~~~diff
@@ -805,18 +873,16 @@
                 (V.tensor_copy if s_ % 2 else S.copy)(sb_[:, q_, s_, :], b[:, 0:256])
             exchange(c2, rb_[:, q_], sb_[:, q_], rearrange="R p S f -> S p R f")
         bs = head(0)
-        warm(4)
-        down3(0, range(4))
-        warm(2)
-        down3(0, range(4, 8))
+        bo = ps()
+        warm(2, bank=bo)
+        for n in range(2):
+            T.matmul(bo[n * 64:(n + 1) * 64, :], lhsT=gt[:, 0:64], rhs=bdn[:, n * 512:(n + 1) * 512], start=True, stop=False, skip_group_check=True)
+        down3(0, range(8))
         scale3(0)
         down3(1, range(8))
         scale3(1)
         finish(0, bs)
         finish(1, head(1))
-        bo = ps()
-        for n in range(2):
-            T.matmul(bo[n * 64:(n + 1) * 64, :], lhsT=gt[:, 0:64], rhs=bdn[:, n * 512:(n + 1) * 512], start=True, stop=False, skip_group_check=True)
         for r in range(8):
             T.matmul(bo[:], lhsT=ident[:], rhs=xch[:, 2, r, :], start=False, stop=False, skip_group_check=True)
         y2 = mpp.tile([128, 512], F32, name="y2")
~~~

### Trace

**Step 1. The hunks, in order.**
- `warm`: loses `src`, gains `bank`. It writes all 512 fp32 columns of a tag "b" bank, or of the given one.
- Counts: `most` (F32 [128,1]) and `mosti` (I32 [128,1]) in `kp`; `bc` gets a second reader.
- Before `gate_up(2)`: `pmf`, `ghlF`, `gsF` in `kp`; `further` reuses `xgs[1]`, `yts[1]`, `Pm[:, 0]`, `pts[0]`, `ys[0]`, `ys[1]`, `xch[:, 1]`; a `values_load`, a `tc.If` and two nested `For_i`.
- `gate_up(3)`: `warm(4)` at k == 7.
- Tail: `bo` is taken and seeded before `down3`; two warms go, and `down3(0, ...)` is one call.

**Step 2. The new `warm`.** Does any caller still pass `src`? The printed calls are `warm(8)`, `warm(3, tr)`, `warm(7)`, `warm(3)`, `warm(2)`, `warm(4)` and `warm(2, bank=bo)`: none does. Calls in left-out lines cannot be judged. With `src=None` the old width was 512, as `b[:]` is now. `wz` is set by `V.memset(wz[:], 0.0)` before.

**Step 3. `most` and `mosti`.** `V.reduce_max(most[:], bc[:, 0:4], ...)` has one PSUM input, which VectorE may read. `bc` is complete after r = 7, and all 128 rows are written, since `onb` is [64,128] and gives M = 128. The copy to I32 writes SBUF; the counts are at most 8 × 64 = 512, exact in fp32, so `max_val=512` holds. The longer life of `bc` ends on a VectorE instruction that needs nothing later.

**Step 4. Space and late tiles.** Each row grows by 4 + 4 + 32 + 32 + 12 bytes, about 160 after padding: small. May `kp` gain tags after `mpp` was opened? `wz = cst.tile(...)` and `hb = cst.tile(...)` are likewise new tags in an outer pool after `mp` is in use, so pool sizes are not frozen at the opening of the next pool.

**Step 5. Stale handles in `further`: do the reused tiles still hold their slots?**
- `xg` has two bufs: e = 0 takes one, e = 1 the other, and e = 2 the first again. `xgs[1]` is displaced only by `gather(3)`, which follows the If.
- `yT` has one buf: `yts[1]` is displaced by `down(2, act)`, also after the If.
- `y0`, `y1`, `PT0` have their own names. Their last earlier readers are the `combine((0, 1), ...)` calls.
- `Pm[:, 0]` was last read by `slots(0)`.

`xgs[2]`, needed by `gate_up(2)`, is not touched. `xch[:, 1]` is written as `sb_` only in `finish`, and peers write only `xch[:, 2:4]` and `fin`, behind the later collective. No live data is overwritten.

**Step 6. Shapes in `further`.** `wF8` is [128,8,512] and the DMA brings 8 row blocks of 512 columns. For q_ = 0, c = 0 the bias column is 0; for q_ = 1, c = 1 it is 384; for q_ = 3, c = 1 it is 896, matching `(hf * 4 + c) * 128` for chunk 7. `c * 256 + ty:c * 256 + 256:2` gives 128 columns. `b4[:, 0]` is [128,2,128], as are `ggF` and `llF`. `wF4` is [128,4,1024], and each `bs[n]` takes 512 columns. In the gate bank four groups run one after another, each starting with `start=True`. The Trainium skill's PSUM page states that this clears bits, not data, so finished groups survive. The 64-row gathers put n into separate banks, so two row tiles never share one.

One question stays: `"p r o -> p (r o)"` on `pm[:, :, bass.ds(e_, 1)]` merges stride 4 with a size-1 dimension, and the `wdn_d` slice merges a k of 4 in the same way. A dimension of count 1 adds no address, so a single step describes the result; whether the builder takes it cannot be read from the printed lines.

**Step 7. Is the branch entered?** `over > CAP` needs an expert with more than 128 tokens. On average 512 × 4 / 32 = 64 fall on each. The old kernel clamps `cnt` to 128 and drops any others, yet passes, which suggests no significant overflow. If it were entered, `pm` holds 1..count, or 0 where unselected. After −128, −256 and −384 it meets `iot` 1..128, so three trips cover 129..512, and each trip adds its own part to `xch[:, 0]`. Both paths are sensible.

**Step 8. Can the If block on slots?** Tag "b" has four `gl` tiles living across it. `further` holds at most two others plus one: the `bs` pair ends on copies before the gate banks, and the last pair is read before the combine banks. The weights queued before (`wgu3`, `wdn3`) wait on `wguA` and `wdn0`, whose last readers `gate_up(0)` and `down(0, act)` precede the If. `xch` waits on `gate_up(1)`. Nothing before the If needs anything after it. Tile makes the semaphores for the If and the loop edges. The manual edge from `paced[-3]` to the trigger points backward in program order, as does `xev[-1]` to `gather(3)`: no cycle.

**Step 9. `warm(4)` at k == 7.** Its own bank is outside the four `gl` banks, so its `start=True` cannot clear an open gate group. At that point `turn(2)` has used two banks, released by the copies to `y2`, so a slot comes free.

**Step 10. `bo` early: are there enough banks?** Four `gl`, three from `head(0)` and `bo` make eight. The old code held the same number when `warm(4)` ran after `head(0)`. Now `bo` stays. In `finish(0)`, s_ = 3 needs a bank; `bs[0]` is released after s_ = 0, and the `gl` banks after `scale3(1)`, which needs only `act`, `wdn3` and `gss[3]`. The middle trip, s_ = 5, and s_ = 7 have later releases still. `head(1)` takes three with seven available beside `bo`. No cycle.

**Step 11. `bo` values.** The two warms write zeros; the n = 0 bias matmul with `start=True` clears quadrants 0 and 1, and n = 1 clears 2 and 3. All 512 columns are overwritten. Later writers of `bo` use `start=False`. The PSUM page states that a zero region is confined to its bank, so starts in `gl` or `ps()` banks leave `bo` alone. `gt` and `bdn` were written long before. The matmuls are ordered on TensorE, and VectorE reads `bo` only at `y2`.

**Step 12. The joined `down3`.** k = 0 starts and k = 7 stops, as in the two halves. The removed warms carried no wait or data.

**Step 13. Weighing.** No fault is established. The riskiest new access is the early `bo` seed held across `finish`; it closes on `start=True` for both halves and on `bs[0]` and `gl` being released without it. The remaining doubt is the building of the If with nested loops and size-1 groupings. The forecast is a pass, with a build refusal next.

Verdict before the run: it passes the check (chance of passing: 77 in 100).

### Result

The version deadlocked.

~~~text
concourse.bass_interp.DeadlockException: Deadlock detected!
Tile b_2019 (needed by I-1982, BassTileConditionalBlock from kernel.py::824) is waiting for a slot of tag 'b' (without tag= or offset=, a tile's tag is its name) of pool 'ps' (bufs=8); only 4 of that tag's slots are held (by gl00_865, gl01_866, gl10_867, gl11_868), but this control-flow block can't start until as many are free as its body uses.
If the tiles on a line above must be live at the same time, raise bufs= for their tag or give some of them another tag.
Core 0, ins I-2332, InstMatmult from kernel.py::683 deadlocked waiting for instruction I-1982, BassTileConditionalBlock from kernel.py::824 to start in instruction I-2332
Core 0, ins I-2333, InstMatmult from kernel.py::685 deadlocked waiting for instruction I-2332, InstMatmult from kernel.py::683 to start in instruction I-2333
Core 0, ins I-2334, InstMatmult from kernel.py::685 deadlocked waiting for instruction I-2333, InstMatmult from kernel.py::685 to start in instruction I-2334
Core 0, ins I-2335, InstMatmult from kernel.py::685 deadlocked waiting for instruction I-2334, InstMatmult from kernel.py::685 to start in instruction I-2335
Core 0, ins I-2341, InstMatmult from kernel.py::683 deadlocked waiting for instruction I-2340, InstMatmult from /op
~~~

┄┄┄┄┄┄┄┄┄┄

Above this instruction are the records; retype exactly the lines from the one containing "after the If." up to and including the one containing "data is overwritten.".

*Solution to the exercise*
- `yT` has one buf: `yts[1]` is displaced by `down(2, act)`, also after the If.
- `y0`, `y1`, `PT0` have their own names. Their last earlier readers are the `combine((0, 1), ...)` calls.
- `Pm[:, 0]` was last read by `slots(0)`.

`xgs[2]`, needed by `gate_up(2)`, is not touched. `xch[:, 1]` is written as `sb_` only in `finish`, and peers write only `xch[:, 2:4]` and `fin`, behind the later collective. No live data is overwritten.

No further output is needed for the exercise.